Problem statement
Once you find the line containing "- h_tok 16384;" in the data below, copy it and each following line exactly, up to and including the line containing "The sum 31808", and nothing else.

*** Opening Data records ***

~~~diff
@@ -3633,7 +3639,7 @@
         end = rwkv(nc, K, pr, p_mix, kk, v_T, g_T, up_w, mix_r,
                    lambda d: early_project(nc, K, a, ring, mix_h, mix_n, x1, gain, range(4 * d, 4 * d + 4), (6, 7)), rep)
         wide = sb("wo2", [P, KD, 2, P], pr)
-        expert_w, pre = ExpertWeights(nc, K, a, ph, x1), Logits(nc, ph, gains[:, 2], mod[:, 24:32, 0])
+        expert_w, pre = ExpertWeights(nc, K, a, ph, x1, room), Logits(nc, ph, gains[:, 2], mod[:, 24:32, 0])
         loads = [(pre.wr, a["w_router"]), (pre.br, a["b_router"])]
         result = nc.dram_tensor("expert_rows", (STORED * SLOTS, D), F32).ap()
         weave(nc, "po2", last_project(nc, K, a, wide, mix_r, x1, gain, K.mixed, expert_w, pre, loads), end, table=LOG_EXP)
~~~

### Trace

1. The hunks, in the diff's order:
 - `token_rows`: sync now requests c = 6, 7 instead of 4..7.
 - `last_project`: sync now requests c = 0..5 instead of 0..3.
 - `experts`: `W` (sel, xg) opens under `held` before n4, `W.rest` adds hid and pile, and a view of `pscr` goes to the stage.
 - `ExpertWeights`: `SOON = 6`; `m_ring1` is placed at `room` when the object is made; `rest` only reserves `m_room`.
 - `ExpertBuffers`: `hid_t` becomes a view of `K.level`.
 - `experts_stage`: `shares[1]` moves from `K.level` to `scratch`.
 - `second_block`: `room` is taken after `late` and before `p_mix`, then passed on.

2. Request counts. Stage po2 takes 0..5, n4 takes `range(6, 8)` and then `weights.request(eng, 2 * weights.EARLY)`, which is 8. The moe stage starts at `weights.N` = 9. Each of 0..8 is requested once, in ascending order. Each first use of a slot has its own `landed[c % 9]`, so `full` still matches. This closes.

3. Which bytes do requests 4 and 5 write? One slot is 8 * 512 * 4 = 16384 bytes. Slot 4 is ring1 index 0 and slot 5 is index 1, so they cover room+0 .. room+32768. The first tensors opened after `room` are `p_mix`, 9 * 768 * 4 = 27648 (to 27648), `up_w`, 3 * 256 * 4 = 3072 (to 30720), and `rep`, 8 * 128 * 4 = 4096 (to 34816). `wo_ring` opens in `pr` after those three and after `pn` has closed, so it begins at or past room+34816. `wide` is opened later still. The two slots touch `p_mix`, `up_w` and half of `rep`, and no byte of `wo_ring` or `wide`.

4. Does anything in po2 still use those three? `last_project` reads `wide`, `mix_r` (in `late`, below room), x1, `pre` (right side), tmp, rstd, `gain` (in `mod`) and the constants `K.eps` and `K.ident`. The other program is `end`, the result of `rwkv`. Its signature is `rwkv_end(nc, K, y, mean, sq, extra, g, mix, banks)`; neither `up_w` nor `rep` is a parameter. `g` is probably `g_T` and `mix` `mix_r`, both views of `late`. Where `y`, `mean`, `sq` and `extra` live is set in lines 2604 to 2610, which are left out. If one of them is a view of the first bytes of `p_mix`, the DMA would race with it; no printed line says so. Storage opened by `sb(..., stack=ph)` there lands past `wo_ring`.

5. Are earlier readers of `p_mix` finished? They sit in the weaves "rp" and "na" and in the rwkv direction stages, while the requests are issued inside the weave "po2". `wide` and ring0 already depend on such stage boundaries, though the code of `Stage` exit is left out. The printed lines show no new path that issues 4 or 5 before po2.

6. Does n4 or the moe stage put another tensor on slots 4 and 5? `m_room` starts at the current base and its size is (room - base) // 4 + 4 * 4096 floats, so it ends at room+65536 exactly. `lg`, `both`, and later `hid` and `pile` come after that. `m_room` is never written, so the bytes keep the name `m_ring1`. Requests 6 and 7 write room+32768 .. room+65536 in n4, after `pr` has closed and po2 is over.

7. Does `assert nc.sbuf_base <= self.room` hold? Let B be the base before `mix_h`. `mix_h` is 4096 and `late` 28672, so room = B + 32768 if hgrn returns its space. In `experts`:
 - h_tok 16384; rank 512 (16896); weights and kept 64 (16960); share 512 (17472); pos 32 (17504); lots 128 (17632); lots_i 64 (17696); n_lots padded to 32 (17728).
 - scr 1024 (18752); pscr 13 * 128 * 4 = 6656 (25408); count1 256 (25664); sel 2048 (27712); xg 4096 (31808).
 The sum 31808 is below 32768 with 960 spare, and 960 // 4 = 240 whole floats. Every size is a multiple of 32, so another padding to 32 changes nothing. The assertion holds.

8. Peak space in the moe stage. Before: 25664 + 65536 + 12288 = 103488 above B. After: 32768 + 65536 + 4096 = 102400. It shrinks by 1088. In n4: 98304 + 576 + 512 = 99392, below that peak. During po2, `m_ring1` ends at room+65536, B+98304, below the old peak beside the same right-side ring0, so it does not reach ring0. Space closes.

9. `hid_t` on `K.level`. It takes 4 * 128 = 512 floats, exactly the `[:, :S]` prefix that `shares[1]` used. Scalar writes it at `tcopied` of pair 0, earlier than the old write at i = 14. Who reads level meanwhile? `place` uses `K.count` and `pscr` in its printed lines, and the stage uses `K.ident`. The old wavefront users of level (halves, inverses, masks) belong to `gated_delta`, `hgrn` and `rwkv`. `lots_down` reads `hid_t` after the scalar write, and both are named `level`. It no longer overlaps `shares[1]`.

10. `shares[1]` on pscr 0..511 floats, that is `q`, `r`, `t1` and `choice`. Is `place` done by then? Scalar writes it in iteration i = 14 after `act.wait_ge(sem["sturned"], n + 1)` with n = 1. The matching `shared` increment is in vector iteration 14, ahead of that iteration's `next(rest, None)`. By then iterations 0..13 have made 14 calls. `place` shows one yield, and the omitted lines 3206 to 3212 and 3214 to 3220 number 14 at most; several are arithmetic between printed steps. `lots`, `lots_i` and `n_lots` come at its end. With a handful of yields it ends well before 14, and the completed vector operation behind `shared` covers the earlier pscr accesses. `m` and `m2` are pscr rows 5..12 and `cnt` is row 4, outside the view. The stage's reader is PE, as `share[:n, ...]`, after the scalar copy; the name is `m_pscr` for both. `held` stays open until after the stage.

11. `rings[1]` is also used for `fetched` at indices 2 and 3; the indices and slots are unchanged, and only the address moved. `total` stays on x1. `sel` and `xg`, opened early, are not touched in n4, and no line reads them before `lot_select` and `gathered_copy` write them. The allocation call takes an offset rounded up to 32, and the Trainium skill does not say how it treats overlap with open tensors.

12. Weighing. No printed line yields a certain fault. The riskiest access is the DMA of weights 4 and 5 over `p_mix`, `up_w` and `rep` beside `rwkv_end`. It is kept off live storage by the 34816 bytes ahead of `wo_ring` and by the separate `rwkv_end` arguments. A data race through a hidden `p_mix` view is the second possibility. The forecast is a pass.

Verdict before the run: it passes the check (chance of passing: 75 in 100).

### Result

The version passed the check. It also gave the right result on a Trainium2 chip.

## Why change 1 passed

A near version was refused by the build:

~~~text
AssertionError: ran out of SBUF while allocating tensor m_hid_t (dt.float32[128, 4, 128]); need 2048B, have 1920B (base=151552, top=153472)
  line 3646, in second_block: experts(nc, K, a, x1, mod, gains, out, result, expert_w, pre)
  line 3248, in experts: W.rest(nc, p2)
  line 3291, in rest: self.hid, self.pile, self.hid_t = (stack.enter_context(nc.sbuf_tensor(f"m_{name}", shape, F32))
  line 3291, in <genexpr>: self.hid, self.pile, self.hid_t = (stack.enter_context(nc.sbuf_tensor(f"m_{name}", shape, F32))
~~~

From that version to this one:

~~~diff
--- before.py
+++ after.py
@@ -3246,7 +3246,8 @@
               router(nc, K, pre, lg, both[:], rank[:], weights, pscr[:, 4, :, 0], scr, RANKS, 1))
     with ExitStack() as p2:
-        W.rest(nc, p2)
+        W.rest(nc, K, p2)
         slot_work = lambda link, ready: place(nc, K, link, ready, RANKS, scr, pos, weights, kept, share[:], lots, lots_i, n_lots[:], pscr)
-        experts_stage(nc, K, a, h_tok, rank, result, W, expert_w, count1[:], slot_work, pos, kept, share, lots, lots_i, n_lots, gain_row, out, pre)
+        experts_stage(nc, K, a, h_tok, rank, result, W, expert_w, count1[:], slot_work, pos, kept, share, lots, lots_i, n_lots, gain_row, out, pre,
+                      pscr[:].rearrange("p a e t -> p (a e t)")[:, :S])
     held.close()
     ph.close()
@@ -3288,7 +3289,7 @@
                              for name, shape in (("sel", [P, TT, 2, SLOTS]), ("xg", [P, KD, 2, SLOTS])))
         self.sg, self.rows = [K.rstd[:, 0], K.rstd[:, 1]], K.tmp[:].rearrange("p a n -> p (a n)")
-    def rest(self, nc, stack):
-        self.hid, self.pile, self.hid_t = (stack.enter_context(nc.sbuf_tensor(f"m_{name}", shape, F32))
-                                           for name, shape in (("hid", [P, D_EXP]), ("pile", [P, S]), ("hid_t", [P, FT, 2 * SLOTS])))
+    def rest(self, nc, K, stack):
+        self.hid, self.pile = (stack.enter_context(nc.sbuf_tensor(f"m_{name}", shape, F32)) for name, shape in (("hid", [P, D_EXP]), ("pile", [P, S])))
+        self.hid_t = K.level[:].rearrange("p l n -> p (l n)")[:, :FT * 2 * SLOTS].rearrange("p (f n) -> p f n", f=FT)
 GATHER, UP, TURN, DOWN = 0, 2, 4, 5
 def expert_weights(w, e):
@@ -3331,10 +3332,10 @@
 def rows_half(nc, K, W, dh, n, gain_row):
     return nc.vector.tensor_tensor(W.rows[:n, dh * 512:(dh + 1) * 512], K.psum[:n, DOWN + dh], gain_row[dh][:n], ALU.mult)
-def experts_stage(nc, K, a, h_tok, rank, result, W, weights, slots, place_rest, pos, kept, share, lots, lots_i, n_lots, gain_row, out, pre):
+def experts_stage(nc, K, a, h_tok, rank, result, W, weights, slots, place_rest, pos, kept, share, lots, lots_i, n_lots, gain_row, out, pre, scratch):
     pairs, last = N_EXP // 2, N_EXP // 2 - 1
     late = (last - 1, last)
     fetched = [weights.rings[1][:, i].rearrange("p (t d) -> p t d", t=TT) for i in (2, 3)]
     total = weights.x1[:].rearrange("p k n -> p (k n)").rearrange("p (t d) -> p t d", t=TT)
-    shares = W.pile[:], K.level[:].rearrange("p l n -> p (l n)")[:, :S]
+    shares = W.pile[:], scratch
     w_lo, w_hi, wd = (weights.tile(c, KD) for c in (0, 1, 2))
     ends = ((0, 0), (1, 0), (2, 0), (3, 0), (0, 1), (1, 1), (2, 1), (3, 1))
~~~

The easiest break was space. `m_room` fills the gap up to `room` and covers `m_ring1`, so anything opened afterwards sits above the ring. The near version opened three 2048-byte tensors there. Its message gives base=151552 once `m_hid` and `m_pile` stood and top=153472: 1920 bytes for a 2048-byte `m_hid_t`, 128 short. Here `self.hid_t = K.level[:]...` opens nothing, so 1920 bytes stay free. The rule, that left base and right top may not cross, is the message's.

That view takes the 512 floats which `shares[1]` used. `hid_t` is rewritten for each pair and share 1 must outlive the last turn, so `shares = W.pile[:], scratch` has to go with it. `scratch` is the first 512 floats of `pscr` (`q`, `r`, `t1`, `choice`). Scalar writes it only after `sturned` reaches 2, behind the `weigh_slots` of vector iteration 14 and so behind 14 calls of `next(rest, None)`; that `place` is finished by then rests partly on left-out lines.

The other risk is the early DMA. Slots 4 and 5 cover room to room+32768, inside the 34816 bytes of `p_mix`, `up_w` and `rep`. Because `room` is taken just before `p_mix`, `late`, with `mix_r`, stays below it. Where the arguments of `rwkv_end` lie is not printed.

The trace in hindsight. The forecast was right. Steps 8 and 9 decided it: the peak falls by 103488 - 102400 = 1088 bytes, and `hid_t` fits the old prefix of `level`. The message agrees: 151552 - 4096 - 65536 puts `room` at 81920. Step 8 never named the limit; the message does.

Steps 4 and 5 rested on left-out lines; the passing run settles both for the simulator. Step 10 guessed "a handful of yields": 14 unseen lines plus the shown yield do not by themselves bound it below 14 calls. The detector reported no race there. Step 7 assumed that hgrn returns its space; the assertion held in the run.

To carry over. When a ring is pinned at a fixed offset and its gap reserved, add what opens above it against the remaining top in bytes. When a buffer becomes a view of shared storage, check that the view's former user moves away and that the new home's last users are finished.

*** Closing Data records ***

Result
 - h_tok 16384; rank 512 (16896); weights and kept 64 (16960); share 512 (17472); pos 32 (17504); lots 128 (17632); lots_i 64 (17696); n_lots padded to 32 (17728).
 - scr 1024 (18752); pscr 13 * 128 * 4 = 6656 (25408); count1 256 (25664); sel 2048 (27712); xg 4096 (31808).
 The sum 31808 is below 32768 with 960 spare, and 960 // 4 = 240 whole floats. Every size is a multiple of 32, so another padding to 32 changes nothing. The assertion holds.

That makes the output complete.